*WHAT IS NEEDED*
From the first line through the line containing "The change moves", transcribe the records exactly and include no other lines.

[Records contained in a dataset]
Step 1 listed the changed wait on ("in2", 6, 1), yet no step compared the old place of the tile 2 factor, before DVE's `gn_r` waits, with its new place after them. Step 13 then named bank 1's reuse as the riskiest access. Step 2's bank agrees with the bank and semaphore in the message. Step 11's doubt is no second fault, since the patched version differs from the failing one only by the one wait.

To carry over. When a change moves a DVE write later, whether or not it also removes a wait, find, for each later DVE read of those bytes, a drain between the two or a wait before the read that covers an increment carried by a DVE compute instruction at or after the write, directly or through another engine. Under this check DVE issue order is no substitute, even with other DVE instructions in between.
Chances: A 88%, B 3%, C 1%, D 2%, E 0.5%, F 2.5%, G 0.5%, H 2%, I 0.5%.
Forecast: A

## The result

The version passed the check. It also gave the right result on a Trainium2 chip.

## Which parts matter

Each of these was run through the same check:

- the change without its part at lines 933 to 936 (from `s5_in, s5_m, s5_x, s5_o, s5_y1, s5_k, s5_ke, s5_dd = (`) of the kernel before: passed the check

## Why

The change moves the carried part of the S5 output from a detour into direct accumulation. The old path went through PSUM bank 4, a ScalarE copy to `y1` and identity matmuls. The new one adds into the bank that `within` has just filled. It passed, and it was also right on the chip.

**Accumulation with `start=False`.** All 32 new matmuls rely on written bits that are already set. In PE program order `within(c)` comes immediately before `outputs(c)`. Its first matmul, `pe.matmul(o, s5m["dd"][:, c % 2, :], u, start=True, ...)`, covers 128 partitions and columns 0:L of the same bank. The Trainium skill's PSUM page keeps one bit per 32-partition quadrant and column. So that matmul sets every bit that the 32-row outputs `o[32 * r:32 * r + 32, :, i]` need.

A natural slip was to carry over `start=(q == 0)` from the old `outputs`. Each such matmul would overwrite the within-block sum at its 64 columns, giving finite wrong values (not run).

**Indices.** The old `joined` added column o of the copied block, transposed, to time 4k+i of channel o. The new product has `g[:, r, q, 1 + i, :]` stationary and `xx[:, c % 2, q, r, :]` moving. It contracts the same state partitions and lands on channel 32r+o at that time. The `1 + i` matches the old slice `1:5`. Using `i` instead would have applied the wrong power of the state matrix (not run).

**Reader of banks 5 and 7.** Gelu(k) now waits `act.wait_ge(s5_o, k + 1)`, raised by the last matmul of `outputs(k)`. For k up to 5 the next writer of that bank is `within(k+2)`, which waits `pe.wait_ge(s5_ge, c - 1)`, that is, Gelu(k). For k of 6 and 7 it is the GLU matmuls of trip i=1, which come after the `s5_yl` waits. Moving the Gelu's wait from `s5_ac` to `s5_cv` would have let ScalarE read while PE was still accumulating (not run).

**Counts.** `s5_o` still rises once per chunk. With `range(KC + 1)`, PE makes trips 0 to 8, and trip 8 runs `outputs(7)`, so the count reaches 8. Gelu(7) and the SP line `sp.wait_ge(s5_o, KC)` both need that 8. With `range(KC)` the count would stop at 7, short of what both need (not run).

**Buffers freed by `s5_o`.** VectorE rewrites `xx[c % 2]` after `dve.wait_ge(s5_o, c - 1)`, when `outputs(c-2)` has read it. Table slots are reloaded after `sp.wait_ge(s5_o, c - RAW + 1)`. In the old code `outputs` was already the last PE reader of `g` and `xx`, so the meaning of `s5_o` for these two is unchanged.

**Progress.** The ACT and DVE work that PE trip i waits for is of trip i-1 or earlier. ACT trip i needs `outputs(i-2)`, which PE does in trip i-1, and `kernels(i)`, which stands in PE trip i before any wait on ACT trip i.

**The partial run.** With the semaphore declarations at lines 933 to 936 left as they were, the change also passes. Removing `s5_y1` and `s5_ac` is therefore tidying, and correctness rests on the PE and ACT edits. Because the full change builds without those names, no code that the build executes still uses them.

*RESPONSE*
Step 1 listed the changed wait on ("in2", 6, 1), yet no step compared the old place of the tile 2 factor, before DVE's `gn_r` waits, with its new place after them. Step 13 then named bank 1's reuse as the riskiest access. Step 2's bank agrees with the bank and semaphore in the message. Step 11's doubt is no second fault, since the patched version differs from the failing one only by the one wait.

To carry over. When a change moves a DVE write later, whether or not it also removes a wait, find, for each later DVE read of those bytes, a drain between the two or a wait before the read that covers an increment carried by a DVE compute instruction at or after the write, directly or through another engine. Under this check DVE issue order is no substitute, even with other DVE instructions in between.
Chances: A 88%, B 3%, C 1%, D 2%, E 0.5%, F 2.5%, G 0.5%, H 2%, I 0.5%.
Forecast: A

## The result

The version passed the check. It also gave the right result on a Trainium2 chip.

## Which parts matter

Each of these was run through the same check:

- the change without its part at lines 933 to 936 (from `s5_in, s5_m, s5_x, s5_o, s5_y1, s5_k, s5_ke, s5_dd = (`) of the kernel before: passed the check

## Why

The change moves the carried part of the S5 output from a detour into direct accumulation. The old path went through PSUM bank 4, a ScalarE copy to `y1` and identity matmuls. The new one adds into the bank that `within` has just filled. It passed, and it was also right on the chip.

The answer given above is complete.